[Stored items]

************

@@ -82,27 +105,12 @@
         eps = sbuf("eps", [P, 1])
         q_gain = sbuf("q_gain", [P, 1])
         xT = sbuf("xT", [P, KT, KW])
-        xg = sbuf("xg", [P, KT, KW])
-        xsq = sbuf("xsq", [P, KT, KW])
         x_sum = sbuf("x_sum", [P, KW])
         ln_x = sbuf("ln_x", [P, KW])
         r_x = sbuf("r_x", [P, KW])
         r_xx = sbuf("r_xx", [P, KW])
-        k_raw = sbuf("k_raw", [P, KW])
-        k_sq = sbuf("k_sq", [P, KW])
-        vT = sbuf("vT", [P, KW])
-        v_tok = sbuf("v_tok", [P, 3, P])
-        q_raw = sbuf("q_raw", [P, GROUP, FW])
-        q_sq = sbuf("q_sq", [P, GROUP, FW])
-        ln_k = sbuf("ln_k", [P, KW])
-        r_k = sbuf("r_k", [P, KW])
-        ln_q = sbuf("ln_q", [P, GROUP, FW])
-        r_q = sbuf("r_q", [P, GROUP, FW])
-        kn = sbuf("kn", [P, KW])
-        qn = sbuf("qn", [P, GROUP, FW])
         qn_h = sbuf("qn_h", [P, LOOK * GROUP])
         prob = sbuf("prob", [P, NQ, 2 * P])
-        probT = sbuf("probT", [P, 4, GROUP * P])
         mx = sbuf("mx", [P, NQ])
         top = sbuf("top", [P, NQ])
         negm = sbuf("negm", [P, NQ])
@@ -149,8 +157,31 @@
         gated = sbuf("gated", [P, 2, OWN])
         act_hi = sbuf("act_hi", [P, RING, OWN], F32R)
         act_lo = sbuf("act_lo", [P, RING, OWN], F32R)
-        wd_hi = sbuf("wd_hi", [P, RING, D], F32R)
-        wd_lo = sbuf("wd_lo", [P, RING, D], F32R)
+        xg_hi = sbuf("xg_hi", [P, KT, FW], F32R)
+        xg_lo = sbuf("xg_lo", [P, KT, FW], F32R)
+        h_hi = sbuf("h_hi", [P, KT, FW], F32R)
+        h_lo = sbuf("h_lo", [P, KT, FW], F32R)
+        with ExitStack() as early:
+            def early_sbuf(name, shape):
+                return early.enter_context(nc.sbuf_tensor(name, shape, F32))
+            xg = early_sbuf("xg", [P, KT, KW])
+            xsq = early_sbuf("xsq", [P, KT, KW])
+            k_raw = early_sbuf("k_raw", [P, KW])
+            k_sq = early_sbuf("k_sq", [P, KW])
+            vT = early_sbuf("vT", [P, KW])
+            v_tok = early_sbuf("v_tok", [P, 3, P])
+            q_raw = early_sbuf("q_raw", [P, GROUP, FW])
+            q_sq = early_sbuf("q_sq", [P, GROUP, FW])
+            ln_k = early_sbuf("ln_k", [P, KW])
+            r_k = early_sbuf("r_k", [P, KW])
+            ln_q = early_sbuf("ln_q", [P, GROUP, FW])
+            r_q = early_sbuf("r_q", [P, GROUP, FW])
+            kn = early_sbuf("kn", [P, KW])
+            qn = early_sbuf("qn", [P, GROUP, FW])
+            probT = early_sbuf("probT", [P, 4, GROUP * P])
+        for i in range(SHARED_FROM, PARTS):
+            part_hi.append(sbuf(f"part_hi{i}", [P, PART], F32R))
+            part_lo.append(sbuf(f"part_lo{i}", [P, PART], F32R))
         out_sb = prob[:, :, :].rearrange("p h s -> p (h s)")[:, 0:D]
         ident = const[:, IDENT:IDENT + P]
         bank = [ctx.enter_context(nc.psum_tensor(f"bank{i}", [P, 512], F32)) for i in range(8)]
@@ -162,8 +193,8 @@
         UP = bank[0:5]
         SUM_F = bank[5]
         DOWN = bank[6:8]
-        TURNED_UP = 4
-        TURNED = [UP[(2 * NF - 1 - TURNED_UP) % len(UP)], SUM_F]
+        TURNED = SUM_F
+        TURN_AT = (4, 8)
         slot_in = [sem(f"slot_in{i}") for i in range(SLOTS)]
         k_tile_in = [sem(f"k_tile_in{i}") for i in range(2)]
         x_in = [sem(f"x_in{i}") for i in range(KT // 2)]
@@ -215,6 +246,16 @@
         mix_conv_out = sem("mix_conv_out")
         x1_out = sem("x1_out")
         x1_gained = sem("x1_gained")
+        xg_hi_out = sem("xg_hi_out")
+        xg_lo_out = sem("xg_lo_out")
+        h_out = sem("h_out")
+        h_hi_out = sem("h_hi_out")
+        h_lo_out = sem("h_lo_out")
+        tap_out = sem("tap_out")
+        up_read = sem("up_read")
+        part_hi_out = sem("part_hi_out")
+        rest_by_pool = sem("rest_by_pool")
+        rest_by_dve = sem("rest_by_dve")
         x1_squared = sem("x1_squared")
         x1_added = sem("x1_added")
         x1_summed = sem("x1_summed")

************

WHAT THE TASK ASKS:
In the data above, which lines include "RING"? Return those lines.

EXPECTED OUTPUT:
         act_hi = sbuf("act_hi", [P, RING, OWN], F32R)
         act_lo = sbuf("act_lo", [P, RING, OWN], F32R)
-        wd_hi = sbuf("wd_hi", [P, RING, D], F32R)
-        wd_lo = sbuf("wd_lo", [P, RING, D], F32R)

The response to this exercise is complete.